▸ **Exercise objective**
Repeat nothing but the lines below running from the one containing "and stores at" to the one containing "- Growth over". Keep both end lines.

▸ **Data provided**
##########

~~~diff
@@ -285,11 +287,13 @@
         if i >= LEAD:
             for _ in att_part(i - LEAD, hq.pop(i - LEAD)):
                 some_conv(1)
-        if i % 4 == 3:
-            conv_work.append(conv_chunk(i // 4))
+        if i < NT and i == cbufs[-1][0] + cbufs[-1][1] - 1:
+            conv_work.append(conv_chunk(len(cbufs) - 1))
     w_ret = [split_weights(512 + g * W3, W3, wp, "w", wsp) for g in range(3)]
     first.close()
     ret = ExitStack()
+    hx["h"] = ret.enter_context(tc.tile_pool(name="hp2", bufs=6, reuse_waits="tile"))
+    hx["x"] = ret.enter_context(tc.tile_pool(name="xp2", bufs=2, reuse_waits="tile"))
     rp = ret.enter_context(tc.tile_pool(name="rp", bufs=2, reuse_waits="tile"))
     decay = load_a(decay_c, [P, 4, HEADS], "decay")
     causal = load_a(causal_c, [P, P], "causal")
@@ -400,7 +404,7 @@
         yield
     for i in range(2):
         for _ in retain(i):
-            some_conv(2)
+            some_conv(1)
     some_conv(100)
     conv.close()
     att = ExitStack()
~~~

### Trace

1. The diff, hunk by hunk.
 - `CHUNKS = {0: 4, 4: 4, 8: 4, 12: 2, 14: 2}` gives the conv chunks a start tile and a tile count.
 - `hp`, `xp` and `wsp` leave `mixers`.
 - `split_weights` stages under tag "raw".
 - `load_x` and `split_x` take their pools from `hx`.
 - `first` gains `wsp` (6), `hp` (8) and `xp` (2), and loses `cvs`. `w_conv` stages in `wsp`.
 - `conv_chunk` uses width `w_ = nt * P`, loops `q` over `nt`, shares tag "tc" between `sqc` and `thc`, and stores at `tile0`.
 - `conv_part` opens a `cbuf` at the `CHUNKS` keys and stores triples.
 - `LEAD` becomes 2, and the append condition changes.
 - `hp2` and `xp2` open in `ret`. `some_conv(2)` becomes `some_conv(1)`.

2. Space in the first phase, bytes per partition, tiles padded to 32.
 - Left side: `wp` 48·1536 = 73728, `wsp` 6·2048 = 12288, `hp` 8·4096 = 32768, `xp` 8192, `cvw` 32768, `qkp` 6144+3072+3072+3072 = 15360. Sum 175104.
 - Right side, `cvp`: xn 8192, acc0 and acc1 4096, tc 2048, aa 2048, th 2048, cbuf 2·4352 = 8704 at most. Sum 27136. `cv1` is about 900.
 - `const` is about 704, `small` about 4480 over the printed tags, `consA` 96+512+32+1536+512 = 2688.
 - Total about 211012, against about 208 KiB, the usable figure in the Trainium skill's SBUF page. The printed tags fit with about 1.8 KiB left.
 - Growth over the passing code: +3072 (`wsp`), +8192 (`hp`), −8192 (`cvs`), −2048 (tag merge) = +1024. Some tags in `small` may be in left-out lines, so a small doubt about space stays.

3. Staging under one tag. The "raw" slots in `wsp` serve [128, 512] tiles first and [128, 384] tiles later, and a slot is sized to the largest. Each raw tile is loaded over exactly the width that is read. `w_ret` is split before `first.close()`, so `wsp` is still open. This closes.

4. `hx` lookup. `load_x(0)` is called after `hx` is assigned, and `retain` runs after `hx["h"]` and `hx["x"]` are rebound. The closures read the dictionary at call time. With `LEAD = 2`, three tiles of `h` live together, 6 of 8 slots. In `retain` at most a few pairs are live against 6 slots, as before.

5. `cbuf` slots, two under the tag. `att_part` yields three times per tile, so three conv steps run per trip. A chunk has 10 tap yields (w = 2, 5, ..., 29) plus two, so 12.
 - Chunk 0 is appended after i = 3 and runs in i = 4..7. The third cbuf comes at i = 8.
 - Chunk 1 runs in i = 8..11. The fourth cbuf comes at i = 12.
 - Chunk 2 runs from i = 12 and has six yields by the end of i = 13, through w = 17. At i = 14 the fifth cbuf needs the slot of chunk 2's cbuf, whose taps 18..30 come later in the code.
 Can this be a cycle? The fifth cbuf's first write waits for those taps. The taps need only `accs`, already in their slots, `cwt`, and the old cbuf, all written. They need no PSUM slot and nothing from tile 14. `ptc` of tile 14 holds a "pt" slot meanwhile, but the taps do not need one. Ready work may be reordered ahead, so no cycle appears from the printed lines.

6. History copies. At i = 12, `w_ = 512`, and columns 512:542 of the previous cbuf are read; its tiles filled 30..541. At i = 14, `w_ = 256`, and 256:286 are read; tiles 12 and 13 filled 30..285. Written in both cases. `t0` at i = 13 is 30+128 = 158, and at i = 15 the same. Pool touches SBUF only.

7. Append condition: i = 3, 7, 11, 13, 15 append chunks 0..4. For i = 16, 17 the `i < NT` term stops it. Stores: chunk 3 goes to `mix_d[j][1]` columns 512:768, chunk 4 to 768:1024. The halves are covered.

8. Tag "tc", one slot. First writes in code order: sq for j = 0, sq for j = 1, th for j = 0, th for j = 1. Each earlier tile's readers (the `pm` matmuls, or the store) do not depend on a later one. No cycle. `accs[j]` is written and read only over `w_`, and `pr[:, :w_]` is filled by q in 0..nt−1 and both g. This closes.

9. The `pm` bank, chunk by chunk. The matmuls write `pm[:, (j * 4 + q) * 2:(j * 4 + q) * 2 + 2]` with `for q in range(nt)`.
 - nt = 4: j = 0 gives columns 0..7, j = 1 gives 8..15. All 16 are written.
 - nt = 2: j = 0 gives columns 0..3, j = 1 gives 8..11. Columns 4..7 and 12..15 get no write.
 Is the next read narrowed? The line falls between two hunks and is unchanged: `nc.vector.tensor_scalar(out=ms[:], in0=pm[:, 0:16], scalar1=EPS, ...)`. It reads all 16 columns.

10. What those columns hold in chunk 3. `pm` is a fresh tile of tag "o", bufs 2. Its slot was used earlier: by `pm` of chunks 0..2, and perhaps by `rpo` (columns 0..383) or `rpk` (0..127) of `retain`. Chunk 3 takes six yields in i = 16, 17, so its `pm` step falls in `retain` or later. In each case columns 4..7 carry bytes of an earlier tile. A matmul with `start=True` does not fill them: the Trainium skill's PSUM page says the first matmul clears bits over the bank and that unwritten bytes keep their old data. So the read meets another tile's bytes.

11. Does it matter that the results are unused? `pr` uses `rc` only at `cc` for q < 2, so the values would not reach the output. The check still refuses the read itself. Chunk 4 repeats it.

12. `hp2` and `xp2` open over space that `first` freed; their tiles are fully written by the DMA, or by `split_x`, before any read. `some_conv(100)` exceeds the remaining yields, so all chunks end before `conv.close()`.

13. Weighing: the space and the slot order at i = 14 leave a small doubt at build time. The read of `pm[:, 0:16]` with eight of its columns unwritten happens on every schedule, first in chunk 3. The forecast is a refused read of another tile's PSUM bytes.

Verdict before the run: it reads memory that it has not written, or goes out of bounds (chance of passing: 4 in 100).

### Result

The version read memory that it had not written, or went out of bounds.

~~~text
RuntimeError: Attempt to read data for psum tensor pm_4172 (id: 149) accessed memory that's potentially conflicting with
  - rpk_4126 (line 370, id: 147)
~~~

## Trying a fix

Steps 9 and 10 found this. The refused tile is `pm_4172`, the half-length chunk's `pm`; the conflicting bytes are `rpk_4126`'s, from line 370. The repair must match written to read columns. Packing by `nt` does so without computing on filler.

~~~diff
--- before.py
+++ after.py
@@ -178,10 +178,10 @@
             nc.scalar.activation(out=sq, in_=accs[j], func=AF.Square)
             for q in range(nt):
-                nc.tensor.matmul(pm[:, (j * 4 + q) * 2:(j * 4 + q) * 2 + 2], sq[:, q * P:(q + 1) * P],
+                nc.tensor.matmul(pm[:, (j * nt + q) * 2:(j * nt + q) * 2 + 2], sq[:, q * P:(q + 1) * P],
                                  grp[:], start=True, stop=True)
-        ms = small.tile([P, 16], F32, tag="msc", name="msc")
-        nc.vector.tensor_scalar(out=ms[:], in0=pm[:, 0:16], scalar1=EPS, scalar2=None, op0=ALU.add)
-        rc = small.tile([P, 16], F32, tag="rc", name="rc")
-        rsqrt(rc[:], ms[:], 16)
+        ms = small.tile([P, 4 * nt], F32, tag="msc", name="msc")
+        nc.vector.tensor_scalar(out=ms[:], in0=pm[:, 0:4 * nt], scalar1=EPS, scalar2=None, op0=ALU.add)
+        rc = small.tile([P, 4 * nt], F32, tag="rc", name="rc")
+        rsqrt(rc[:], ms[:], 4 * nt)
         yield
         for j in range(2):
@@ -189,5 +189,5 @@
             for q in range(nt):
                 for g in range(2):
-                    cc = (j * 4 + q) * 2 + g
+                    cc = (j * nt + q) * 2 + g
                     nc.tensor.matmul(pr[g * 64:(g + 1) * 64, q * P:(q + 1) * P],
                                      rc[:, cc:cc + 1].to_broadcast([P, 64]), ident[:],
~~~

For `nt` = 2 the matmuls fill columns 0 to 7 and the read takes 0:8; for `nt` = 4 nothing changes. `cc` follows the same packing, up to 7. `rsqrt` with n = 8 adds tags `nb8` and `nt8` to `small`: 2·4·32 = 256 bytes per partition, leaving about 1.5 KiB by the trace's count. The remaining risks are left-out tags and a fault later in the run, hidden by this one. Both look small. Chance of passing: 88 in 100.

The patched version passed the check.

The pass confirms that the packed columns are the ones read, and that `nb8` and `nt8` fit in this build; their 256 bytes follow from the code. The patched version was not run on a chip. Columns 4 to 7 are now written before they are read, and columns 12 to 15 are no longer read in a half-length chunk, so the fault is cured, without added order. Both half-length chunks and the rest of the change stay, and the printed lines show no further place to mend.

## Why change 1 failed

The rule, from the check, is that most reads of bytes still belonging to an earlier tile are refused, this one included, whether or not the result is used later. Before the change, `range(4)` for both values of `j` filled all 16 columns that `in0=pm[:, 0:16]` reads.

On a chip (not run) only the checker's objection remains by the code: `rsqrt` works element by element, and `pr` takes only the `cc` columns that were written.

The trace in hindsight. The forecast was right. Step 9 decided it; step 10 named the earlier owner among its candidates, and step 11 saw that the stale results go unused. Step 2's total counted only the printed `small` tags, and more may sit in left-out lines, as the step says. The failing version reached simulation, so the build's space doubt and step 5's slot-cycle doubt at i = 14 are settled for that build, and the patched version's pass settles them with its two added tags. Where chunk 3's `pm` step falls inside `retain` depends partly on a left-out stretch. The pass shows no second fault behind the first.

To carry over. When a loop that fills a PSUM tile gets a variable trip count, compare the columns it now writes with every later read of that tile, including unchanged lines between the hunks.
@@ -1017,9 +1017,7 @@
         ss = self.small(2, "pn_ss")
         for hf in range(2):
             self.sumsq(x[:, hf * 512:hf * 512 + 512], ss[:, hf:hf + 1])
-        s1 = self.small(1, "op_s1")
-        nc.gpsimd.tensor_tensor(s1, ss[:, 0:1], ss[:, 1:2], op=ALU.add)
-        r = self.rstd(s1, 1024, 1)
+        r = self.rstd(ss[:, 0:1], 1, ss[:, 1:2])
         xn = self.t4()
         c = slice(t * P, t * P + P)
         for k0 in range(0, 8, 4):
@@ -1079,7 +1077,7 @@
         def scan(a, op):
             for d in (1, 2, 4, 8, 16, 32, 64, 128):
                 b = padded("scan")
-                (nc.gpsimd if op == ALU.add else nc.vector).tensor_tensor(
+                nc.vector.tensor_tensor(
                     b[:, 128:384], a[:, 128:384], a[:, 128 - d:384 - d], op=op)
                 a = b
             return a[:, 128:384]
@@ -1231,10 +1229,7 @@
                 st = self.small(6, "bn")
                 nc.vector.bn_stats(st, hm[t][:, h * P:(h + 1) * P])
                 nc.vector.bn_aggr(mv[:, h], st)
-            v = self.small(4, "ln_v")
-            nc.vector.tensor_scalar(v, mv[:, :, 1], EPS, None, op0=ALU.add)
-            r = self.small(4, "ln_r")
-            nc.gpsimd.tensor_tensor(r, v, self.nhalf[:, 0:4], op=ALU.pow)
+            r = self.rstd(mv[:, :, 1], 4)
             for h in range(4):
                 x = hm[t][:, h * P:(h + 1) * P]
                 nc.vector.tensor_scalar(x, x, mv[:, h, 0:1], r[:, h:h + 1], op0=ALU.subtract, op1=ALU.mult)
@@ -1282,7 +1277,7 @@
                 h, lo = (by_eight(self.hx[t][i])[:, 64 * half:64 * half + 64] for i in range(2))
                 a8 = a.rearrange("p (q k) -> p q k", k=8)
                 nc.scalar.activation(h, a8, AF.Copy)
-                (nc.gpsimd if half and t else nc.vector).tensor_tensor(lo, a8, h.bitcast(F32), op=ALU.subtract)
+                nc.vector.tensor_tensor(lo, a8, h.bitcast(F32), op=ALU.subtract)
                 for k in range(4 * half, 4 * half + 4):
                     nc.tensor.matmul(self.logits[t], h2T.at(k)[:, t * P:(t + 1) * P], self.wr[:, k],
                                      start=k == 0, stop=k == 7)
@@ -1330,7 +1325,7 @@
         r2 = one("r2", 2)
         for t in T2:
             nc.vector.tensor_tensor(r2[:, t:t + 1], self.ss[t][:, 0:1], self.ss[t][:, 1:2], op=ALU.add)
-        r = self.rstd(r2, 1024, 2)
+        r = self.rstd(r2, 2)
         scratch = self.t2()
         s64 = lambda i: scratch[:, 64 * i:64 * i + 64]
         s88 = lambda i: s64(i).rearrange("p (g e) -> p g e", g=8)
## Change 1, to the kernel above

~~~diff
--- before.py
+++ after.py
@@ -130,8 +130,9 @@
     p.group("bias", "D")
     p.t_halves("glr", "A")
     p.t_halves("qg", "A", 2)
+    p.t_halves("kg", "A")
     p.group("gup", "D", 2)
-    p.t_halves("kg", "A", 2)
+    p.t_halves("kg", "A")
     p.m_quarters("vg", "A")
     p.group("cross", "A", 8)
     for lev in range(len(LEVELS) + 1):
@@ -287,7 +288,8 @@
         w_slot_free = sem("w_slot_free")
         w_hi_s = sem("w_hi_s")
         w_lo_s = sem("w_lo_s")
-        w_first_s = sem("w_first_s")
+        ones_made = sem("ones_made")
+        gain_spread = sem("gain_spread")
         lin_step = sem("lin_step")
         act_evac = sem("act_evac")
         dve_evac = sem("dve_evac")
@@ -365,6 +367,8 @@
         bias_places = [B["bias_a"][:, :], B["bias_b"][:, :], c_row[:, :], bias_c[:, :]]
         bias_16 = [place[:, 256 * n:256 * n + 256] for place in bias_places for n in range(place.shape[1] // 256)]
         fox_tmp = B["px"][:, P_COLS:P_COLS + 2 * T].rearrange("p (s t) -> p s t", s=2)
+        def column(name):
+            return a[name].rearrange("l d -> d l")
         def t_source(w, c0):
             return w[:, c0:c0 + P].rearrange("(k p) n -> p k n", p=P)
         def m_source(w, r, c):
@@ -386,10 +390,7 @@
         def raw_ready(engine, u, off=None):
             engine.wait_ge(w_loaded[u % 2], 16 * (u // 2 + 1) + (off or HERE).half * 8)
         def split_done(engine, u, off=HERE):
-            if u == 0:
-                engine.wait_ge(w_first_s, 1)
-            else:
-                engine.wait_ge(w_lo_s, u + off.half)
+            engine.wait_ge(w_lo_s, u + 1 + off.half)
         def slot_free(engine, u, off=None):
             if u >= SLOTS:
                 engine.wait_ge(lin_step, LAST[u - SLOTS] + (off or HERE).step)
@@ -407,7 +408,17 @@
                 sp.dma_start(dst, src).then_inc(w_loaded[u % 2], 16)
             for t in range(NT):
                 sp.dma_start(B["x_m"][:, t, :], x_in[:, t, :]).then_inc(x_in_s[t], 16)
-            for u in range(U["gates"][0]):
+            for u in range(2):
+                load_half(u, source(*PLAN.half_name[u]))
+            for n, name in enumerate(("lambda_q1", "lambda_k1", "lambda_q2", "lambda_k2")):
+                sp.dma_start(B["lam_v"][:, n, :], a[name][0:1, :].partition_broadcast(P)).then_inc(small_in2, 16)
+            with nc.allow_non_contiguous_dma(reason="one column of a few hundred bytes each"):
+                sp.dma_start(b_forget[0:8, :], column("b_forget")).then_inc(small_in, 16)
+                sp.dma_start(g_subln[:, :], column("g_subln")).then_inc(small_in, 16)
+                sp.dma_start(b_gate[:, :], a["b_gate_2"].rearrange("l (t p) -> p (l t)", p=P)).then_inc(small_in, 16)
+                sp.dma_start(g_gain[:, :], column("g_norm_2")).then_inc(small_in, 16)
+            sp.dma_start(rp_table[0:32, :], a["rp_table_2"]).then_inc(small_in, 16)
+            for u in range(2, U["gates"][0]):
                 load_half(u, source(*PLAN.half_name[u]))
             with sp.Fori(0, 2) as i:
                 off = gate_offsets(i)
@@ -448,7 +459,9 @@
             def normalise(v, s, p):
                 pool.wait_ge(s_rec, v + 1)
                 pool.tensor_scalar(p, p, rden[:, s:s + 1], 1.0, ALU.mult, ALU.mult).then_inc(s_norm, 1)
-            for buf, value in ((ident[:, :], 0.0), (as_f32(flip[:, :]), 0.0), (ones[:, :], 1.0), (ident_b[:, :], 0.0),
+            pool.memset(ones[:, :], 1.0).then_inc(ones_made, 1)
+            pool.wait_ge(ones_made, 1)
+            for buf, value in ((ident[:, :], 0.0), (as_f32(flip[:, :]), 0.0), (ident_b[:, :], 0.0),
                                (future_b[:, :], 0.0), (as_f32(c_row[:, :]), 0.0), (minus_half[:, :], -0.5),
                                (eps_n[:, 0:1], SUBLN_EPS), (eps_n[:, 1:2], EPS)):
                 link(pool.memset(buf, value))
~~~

##########

▸ **Response for this exercise**
 - `conv_chunk` uses width `w_ = nt * P`, loops `q` over `nt`, shares tag "tc" between `sqc` and `thc`, and stores at `tile0`.
 - `conv_part` opens a `cbuf` at the `CHUNKS` keys and stores triples.
 - `LEAD` becomes 2, and the append condition changes.
 - `hp2` and `xp2` open in `ret`. `some_conv(2)` becomes `some_conv(1)`.

2. Space in the first phase, bytes per partition, tiles padded to 32.
 - Left side: `wp` 48·1536 = 73728, `wsp` 6·2048 = 12288, `hp` 8·4096 = 32768, `xp` 8192, `cvw` 32768, `qkp` 6144+3072+3072+3072 = 15360. Sum 175104.
 - Right side, `cvp`: xn 8192, acc0 and acc1 4096, tc 2048, aa 2048, th 2048, cbuf 2·4352 = 8704 at most. Sum 27136. `cv1` is about 900.
 - `const` is about 704, `small` about 4480 over the printed tags, `consA` 96+512+32+1536+512 = 2688.
 - Total about 211012, against about 208 KiB, the usable figure in the Trainium skill's SBUF page. The printed tags fit with about 1.8 KiB left.
 - Growth over the passing code: +3072 (`wsp`), +8192 (`hp`), −8192 (`cvs`), −2048 (tag merge) = +1024. Some tags in `small` may be in left-out lines, so a small doubt about space stays.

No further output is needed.